[Stored dataset items]
------------------------------

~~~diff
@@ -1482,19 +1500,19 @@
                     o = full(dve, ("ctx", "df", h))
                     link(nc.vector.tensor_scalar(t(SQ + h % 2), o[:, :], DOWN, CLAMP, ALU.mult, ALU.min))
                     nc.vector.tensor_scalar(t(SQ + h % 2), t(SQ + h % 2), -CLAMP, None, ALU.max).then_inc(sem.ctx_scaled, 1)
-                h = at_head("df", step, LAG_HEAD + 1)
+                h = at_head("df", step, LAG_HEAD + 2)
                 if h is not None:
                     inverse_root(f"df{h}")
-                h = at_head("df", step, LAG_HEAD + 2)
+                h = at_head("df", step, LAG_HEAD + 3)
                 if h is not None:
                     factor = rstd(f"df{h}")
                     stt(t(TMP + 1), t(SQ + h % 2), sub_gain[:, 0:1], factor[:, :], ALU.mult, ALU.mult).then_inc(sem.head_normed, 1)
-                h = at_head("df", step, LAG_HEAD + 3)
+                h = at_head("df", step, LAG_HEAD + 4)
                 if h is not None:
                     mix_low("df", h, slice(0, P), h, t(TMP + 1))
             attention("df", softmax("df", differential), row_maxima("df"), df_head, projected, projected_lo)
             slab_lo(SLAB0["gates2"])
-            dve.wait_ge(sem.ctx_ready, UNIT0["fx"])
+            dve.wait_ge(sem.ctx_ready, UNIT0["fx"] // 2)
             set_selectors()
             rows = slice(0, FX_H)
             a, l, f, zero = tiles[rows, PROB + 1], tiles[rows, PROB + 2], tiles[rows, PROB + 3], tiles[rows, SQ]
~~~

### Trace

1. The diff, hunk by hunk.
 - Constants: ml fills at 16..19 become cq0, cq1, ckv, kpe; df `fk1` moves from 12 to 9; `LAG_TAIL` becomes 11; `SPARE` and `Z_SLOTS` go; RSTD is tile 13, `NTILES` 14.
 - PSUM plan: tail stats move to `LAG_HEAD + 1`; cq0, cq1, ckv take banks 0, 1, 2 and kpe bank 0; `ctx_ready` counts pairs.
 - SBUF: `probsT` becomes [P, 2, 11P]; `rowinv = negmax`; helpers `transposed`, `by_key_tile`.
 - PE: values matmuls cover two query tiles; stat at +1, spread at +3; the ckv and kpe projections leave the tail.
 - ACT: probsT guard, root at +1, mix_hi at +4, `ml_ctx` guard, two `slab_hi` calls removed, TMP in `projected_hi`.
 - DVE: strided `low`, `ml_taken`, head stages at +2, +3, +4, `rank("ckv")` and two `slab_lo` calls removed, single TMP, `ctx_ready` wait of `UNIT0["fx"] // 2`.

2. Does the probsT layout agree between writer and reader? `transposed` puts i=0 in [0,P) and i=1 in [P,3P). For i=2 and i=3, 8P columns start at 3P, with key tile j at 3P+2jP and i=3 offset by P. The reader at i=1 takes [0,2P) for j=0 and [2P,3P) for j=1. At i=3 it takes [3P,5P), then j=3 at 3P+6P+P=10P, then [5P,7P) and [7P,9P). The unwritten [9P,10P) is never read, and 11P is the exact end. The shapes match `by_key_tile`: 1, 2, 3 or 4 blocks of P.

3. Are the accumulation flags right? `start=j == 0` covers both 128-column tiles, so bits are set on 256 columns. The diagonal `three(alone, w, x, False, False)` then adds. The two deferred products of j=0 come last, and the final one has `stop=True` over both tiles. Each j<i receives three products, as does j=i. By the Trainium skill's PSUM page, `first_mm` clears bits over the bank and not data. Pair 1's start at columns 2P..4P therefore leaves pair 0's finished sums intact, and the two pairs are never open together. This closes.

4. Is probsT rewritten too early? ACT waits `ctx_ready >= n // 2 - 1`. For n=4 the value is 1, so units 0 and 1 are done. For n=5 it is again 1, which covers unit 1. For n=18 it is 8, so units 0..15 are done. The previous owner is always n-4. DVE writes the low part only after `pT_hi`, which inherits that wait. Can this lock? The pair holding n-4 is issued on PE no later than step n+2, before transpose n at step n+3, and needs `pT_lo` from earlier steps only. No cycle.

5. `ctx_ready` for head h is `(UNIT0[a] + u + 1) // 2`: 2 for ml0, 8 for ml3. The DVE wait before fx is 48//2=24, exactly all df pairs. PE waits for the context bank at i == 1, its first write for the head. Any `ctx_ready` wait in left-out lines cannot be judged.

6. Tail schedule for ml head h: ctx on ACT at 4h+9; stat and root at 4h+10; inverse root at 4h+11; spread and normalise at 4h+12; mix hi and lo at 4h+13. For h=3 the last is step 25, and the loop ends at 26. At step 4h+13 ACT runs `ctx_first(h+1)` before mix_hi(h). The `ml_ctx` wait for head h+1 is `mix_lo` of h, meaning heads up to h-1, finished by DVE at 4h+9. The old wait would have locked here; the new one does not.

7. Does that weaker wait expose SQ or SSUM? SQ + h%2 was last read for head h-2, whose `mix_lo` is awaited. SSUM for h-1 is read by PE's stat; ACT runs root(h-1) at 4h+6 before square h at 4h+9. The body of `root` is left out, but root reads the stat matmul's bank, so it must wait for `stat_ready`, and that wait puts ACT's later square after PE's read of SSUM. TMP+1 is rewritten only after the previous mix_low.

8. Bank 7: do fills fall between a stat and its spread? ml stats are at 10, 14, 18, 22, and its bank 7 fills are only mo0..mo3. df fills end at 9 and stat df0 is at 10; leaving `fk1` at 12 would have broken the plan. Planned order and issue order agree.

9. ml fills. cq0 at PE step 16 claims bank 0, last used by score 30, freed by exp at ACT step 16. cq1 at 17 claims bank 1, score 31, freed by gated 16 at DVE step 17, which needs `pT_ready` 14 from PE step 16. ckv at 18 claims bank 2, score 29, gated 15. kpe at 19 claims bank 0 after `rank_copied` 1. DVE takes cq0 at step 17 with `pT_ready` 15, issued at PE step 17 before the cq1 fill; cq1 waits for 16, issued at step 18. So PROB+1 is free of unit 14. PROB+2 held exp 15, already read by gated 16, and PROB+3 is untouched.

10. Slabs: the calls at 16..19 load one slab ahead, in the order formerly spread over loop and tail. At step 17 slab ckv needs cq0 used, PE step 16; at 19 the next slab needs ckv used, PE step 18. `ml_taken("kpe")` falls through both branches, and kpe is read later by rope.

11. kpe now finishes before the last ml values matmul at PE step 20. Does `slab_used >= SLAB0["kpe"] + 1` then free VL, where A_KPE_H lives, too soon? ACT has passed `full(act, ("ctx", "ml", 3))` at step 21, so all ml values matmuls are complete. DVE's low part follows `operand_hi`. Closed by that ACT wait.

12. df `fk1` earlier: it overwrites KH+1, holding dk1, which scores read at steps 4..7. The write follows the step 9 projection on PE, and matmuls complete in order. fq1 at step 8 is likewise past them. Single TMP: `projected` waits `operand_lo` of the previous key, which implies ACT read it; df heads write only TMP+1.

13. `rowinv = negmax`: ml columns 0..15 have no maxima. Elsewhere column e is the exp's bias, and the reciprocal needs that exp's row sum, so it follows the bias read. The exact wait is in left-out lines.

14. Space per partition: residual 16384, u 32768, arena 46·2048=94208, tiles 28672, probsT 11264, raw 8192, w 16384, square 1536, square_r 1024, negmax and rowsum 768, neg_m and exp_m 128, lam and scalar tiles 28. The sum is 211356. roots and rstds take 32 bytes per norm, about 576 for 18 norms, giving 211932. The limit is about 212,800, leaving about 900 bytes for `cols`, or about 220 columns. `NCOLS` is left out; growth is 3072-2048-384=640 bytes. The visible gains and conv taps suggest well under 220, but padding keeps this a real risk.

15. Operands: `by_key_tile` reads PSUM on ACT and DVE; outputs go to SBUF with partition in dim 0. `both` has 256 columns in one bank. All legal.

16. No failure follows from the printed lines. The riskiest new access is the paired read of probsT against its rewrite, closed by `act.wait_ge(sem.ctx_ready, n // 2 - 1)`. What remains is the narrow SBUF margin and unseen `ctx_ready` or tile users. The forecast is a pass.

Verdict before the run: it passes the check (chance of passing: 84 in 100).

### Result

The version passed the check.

------------------------------

Exercise> Output exactly the lines from the one containing "16. No failure" through the last line of the entries, both ends included.

Answer section>
16. No failure follows from the printed lines. The riskiest new access is the paired read of probsT against its rewrite, closed by `act.wait_ge(sem.ctx_ready, n // 2 - 1)`. What remains is the narrow SBUF margin and unseen `ctx_ready` or tile users. The forecast is a pass.

Verdict before the run: it passes the check (chance of passing: 84 in 100).

### Result

The version passed the check.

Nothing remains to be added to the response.